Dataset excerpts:
------------

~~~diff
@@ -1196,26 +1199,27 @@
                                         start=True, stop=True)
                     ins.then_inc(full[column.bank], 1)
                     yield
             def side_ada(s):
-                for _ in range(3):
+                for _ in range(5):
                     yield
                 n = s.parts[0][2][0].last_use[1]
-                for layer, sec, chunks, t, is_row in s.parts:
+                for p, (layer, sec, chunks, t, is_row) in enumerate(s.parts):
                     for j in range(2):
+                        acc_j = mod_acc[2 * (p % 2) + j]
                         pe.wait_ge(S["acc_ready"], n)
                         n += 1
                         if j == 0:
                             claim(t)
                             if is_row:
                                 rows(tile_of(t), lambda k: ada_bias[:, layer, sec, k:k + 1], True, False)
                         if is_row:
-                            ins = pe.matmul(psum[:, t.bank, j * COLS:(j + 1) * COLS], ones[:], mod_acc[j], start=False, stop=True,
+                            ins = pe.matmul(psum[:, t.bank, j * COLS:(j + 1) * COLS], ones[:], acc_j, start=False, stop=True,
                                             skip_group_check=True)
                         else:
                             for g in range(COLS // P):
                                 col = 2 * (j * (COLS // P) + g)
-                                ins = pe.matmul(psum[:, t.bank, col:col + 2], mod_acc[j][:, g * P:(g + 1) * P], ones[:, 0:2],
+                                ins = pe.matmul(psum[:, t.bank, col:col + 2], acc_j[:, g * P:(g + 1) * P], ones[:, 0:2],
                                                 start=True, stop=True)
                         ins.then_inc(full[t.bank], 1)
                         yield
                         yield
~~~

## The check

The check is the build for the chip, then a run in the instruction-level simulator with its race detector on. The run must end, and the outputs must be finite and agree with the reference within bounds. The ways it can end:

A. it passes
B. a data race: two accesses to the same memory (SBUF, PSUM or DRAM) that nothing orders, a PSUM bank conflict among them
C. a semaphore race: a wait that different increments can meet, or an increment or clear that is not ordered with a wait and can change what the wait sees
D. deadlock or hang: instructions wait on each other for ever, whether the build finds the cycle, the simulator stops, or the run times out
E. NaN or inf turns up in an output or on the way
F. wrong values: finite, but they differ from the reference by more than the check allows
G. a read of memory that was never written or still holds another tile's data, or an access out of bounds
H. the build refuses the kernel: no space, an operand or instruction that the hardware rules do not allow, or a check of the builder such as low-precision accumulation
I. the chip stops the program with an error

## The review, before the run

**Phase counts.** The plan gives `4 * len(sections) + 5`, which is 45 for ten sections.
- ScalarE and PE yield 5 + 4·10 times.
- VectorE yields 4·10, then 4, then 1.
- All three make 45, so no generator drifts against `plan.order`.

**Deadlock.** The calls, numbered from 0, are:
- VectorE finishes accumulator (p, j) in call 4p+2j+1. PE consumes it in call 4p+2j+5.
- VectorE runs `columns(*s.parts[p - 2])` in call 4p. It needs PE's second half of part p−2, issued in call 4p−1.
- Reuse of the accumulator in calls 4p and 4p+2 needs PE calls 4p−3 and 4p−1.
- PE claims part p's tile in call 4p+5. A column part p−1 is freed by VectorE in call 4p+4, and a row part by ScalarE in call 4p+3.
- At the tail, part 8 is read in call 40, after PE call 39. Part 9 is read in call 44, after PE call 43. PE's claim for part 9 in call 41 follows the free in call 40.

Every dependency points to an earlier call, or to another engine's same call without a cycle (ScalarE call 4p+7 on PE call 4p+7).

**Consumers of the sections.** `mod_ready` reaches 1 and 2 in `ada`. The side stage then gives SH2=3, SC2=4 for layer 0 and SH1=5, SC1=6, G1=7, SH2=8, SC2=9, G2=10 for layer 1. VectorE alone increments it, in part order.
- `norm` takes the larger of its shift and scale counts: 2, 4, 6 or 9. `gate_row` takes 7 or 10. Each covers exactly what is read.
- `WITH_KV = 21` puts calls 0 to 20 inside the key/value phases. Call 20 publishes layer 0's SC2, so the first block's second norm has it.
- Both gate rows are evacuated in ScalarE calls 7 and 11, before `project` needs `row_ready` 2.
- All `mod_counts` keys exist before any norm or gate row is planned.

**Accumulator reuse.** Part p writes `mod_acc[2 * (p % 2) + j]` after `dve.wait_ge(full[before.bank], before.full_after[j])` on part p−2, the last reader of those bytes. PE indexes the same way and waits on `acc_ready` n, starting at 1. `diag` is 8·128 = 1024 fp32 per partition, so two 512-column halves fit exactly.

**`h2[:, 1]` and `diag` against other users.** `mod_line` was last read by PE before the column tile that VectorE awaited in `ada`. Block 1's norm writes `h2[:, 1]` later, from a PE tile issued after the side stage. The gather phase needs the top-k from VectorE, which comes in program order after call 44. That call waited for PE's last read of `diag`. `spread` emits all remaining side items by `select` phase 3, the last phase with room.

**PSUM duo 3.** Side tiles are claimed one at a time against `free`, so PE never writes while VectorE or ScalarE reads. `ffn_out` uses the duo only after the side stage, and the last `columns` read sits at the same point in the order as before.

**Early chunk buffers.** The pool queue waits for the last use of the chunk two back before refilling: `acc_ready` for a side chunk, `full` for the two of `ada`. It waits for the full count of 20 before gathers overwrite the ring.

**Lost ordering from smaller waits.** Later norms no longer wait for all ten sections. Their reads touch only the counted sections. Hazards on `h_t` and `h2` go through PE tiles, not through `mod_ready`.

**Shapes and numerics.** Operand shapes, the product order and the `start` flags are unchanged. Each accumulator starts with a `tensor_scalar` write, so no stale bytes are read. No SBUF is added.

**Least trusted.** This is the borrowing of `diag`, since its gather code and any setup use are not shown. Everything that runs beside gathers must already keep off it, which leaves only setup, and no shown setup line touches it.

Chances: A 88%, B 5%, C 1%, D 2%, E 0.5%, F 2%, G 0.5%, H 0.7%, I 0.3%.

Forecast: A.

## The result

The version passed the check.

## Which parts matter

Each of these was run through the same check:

------------

• [THE TASK]
Look above for the line holding "for ten sections.". Print it and every line after it, exactly, through the line holding "- VectorE runs".

• [OUTPUT BELOW]
**Phase counts.** The plan gives `4 * len(sections) + 5`, which is 45 for ten sections.
- ScalarE and PE yield 5 + 4·10 times.
- VectorE yields 4·10, then 4, then 1.
- All three make 45, so no generator drifts against `plan.order`.

**Deadlock.** The calls, numbered from 0, are:
- VectorE finishes accumulator (p, j) in call 4p+2j+1. PE consumes it in call 4p+2j+5.
- VectorE runs `columns(*s.parts[p - 2])` in call 4p. It needs PE's second half of part p−2, issued in call 4p−1.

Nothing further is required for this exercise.